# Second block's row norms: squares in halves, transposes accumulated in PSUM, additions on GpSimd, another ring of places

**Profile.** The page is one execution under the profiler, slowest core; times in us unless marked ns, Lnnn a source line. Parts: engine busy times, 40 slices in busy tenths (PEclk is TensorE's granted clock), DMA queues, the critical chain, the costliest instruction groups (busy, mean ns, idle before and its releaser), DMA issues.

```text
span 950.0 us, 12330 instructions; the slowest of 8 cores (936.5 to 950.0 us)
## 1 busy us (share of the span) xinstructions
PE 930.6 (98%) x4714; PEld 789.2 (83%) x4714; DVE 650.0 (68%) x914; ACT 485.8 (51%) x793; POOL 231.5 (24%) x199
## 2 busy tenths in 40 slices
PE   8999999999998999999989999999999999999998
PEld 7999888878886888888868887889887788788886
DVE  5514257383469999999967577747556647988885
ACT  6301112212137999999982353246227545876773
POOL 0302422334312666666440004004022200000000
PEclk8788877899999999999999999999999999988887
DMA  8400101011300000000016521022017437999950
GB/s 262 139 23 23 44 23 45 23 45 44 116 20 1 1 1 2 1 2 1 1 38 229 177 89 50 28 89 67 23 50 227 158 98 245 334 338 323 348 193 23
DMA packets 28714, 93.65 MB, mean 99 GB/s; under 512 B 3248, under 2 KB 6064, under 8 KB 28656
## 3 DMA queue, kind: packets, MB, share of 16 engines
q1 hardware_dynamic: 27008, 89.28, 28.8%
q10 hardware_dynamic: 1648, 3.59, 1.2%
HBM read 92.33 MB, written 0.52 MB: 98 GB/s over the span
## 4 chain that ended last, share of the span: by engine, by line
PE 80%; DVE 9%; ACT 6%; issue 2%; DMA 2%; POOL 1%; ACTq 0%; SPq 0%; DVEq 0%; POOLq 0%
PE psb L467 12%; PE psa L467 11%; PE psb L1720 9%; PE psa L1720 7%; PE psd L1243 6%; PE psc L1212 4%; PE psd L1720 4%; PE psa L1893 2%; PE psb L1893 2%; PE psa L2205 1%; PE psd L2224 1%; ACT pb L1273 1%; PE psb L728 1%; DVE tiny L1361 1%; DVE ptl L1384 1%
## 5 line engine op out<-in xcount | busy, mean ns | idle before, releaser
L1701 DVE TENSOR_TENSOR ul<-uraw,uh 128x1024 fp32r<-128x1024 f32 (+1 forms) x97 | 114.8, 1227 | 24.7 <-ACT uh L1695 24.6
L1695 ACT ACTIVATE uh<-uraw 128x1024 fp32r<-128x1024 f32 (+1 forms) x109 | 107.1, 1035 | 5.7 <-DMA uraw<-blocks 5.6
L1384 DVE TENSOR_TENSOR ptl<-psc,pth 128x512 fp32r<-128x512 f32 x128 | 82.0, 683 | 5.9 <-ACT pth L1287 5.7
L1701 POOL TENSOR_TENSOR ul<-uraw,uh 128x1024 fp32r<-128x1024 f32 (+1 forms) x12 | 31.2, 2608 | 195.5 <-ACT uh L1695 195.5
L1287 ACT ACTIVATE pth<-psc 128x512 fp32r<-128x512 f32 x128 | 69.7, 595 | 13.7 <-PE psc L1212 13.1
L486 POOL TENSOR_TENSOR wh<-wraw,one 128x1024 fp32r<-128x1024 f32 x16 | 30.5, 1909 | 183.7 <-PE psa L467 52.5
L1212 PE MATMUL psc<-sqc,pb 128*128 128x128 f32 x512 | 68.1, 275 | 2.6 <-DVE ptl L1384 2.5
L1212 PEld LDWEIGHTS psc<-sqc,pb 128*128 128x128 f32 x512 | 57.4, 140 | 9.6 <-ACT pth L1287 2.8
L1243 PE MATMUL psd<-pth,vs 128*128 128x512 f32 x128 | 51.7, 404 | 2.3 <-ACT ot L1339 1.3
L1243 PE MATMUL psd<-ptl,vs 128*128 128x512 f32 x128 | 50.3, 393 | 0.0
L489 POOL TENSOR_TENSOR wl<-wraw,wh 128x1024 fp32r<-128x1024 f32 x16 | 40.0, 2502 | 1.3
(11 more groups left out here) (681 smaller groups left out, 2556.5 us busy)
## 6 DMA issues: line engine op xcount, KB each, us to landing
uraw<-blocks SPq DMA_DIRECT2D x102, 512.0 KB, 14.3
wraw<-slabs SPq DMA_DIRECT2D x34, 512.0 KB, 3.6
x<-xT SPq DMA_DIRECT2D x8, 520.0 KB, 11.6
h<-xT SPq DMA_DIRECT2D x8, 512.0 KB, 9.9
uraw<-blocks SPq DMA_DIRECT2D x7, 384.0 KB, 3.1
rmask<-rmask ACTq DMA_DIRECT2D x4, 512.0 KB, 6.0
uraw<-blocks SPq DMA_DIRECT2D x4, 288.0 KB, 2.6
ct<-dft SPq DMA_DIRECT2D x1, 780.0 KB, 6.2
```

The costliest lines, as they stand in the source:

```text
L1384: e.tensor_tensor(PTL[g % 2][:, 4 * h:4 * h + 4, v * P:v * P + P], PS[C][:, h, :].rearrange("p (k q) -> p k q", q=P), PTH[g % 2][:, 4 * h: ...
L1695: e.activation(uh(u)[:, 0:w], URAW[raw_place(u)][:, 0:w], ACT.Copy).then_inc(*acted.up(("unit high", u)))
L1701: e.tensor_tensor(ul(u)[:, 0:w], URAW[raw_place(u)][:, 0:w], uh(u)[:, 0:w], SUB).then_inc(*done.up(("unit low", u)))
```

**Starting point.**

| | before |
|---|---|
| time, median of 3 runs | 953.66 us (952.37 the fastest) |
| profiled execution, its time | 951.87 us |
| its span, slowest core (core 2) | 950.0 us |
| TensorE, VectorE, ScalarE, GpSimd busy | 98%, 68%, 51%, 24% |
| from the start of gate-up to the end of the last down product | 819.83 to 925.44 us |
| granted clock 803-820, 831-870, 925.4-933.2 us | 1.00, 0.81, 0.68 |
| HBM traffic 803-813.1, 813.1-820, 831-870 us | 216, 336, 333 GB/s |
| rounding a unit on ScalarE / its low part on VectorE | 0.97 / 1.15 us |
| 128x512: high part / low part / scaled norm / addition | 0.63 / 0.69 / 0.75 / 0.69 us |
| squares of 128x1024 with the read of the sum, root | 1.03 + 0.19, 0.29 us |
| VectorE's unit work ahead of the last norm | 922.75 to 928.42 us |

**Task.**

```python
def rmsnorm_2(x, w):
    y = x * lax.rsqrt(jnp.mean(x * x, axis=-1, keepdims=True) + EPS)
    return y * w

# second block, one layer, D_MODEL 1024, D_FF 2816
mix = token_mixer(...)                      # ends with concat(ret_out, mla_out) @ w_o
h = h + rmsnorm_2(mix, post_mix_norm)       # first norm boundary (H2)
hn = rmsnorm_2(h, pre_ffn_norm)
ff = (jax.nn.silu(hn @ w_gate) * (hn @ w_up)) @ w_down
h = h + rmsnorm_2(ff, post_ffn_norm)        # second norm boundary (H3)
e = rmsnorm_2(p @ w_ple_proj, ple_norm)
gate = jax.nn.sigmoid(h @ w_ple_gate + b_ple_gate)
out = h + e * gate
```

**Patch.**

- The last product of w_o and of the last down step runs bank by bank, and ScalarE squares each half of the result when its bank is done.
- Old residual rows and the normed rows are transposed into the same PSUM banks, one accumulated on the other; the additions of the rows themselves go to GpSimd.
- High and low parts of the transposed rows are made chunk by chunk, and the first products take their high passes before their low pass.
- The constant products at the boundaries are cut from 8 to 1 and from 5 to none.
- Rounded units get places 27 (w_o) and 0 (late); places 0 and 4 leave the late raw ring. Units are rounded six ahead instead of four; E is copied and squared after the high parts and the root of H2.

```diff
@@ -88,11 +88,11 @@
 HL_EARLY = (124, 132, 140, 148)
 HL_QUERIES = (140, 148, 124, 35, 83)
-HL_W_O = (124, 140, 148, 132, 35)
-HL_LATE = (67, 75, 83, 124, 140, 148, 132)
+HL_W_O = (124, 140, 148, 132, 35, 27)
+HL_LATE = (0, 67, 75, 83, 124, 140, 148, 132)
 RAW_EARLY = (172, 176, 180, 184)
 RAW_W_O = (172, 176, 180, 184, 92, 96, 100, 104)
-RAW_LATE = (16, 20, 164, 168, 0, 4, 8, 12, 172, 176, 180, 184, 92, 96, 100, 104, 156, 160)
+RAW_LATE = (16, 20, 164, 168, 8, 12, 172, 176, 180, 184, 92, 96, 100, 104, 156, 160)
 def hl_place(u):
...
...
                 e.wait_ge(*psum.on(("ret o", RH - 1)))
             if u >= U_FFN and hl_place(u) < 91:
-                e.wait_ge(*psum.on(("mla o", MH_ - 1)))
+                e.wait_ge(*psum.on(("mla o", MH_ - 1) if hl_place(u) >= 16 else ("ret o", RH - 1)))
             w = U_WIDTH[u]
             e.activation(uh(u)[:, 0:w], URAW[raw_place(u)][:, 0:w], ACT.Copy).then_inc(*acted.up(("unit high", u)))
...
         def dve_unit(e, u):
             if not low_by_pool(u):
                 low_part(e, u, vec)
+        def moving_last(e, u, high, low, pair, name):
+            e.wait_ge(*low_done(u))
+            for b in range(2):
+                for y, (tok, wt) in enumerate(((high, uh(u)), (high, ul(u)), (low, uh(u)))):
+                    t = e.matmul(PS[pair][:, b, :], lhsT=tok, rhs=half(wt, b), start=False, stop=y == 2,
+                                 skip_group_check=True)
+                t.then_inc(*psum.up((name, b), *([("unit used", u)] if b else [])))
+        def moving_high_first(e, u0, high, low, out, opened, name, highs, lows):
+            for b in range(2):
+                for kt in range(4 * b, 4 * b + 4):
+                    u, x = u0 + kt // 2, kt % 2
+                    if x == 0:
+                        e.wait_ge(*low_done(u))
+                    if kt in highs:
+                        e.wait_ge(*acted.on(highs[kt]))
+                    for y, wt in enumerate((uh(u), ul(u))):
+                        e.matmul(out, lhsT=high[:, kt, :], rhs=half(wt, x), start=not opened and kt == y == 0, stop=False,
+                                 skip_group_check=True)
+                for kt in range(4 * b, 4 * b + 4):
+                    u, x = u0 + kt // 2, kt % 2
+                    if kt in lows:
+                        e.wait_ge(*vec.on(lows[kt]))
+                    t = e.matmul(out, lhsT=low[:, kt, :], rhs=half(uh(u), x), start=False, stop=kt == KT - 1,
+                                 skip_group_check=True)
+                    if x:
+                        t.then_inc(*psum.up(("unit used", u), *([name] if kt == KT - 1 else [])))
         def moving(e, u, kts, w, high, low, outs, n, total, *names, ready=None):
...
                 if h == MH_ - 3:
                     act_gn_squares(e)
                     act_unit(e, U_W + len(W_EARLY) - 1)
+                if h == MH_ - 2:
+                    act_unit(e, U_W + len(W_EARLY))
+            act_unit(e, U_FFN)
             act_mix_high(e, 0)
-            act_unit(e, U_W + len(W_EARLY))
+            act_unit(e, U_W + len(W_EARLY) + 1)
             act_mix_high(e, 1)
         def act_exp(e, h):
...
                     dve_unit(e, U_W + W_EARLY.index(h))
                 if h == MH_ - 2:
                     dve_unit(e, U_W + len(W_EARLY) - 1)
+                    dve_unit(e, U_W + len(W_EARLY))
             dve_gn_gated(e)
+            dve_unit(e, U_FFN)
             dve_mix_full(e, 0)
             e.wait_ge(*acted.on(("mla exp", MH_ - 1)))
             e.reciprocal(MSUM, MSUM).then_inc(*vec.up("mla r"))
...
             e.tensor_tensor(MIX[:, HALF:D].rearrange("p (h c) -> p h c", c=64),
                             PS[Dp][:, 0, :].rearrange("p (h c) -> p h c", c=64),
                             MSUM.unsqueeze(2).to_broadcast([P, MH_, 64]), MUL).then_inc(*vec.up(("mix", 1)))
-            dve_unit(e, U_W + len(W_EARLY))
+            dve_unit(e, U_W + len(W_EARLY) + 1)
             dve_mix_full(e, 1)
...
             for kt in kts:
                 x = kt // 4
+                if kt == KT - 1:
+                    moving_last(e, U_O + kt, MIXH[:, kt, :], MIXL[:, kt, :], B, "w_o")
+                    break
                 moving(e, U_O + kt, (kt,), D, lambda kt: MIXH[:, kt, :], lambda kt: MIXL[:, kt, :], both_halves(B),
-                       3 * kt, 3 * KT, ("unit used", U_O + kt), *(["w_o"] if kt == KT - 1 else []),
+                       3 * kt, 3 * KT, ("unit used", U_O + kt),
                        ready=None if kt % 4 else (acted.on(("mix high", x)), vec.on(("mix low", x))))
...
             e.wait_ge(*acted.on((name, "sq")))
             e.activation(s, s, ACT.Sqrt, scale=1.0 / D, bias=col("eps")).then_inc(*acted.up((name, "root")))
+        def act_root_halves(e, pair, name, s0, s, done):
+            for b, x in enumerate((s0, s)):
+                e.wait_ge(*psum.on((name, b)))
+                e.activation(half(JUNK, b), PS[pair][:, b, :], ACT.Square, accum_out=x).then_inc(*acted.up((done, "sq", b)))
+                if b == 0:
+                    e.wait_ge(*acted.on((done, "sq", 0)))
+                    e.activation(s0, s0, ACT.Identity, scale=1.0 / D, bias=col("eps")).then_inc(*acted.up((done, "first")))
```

= = = =

Extract all lines of the records above that include "runs".

*COMPLETED EXERCISE*
| time, median of 3 runs | 953.66 us (952.37 the fastest) |
- The last product of w_o and of the last down step runs bank by bank, and ScalarE squares each half of the result when its bank is done.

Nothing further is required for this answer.